- _WORK INSTRUCTION_
From the entries below, copy exactly the lines from the one that contains "10. Regrouped trips." through the one that contains "12. Tiles live", both included, and only those.

- _RECORD SET_
>>
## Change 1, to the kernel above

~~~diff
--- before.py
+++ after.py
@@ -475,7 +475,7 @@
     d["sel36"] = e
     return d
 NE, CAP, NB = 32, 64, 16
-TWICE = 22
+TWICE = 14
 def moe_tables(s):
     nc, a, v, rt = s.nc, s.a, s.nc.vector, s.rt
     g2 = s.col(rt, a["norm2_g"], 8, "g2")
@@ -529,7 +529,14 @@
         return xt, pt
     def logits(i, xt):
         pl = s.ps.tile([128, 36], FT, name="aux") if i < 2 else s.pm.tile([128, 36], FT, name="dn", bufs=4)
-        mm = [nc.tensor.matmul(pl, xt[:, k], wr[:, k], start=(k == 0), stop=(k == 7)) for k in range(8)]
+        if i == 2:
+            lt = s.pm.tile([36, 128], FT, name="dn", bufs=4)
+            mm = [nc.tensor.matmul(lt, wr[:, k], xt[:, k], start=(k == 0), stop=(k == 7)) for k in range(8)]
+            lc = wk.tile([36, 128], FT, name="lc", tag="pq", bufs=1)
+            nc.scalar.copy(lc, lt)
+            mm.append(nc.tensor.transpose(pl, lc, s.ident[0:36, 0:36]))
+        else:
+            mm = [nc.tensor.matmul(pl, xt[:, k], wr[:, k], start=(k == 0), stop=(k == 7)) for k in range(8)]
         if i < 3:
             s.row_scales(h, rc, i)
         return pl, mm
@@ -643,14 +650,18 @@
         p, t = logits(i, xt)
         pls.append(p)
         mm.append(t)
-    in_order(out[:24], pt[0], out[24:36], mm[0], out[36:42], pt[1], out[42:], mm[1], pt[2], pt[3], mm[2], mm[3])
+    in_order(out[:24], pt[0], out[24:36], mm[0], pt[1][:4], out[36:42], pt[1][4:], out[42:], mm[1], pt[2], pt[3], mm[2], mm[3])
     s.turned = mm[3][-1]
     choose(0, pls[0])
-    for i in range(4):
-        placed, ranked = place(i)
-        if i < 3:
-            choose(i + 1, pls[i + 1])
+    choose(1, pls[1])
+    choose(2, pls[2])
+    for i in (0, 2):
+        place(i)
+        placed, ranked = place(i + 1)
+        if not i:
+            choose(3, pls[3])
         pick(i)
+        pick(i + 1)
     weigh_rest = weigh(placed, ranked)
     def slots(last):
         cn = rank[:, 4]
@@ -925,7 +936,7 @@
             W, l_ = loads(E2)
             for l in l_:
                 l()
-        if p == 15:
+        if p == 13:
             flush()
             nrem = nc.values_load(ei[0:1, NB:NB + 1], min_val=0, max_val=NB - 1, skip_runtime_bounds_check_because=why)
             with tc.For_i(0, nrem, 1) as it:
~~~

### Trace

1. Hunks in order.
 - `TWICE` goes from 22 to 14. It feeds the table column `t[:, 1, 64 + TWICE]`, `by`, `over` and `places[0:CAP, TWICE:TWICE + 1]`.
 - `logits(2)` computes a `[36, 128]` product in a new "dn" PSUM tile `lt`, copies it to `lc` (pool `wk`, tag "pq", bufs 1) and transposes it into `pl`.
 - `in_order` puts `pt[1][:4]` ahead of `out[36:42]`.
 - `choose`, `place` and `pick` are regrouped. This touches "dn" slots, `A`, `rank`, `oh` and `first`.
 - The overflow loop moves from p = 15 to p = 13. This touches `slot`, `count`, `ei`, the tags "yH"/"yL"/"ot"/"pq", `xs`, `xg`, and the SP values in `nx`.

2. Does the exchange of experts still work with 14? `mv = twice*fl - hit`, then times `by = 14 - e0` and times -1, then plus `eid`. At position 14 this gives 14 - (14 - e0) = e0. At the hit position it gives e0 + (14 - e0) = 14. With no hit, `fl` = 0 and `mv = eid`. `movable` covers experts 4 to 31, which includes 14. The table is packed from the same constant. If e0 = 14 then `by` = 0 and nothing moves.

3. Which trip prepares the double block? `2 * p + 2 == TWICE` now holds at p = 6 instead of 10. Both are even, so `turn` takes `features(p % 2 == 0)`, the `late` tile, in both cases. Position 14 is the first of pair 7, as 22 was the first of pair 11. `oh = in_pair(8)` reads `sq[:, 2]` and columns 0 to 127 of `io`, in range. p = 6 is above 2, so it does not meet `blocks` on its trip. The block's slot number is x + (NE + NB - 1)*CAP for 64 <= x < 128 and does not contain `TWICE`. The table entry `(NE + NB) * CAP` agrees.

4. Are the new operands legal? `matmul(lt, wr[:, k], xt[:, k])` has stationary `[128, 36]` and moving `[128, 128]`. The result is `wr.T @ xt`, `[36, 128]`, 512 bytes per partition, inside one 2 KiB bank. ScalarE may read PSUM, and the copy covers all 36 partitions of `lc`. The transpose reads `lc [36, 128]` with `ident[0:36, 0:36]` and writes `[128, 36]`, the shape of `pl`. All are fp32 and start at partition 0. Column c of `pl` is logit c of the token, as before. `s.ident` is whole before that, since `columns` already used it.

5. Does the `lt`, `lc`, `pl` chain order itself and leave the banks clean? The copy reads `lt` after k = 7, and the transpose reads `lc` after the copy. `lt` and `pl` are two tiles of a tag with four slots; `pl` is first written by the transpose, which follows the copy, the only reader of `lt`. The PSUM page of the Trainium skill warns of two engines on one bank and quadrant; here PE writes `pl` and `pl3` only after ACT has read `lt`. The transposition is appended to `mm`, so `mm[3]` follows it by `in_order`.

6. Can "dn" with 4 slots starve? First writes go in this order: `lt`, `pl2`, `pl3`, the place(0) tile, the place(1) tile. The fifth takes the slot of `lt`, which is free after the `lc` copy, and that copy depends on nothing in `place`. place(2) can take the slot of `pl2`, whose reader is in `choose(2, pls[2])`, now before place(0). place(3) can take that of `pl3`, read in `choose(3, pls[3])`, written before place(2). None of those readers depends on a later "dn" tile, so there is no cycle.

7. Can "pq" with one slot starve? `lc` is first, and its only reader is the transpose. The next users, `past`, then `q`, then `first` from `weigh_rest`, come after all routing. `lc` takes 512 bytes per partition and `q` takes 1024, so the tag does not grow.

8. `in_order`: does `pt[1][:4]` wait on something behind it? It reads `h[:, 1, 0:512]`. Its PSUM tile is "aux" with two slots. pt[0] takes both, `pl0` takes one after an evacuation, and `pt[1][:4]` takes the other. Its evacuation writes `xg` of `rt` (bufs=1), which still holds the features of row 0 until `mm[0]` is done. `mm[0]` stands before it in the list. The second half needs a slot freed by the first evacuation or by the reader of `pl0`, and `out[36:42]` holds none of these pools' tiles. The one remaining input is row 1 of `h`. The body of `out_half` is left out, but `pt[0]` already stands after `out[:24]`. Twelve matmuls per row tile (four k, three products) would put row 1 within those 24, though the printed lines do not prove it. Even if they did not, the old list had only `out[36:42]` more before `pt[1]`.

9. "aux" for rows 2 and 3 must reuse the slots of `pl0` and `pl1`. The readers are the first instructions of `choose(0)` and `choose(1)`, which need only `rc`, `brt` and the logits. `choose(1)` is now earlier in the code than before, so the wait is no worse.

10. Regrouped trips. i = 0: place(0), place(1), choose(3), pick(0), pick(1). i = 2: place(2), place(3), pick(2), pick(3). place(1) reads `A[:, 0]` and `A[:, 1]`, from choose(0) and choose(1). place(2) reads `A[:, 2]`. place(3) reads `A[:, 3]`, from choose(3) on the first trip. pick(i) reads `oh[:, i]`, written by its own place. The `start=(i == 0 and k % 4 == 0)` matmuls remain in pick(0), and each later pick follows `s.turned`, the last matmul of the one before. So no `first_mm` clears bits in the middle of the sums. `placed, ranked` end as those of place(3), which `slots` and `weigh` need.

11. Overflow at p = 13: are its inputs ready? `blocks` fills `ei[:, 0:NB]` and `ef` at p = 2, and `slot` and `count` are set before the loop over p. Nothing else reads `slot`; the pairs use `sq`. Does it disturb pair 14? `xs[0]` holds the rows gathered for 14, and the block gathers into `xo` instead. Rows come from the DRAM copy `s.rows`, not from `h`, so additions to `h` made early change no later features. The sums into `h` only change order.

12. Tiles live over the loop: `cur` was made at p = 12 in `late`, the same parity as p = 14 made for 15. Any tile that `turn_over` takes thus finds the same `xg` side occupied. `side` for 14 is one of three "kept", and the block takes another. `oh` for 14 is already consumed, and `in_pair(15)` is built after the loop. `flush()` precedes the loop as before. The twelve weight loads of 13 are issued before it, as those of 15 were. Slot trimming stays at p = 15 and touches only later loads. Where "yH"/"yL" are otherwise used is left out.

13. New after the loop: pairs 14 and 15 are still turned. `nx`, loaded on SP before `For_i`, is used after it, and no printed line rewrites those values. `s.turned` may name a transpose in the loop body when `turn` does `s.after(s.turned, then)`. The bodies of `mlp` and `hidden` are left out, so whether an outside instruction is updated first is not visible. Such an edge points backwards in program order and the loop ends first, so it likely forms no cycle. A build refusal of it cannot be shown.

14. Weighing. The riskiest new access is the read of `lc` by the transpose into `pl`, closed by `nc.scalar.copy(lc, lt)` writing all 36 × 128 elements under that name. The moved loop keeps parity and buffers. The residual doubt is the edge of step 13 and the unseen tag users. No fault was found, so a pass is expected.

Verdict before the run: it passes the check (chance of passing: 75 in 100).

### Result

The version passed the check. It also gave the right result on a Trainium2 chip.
<<
- _ANSWER FOR THE TASK_
10. Regrouped trips. i = 0: place(0), place(1), choose(3), pick(0), pick(1). i = 2: place(2), place(3), pick(2), pick(3). place(1) reads `A[:, 0]` and `A[:, 1]`, from choose(0) and choose(1). place(2) reads `A[:, 2]`. place(3) reads `A[:, 3]`, from choose(3) on the first trip. pick(i) reads `oh[:, i]`, written by its own place. The `start=(i == 0 and k % 4 == 0)` matmuls remain in pick(0), and each later pick follows `s.turned`, the last matmul of the one before. So no `first_mm` clears bits in the middle of the sums. `placed, ranked` end as those of place(3), which `slots` and `weigh` need.

11. Overflow at p = 13: are its inputs ready? `blocks` fills `ei[:, 0:NB]` and `ef` at p = 2, and `slot` and `count` are set before the loop over p. Nothing else reads `slot`; the pairs use `sq`. Does it disturb pair 14? `xs[0]` holds the rows gathered for 14, and the block gathers into `xo` instead. Rows come from the DRAM copy `s.rows`, not from `h`, so additions to `h` made early change no later features. The sums into `h` only change order.

12. Tiles live over the loop: `cur` was made at p = 12 in `late`, the same parity as p = 14 made for 15. Any tile that `turn_over` takes thus finds the same `xg` side occupied. `side` for 14 is one of three "kept", and the block takes another. `oh` for 14 is already consumed, and `in_pair(15)` is built after the loop. `flush()` precedes the loop as before. The twelve weight loads of 13 are issued before it, as those of 15 were. Slot trimming stays at p = 15 and touches only later loads. Where "yH"/"yL" are otherwise used is left out.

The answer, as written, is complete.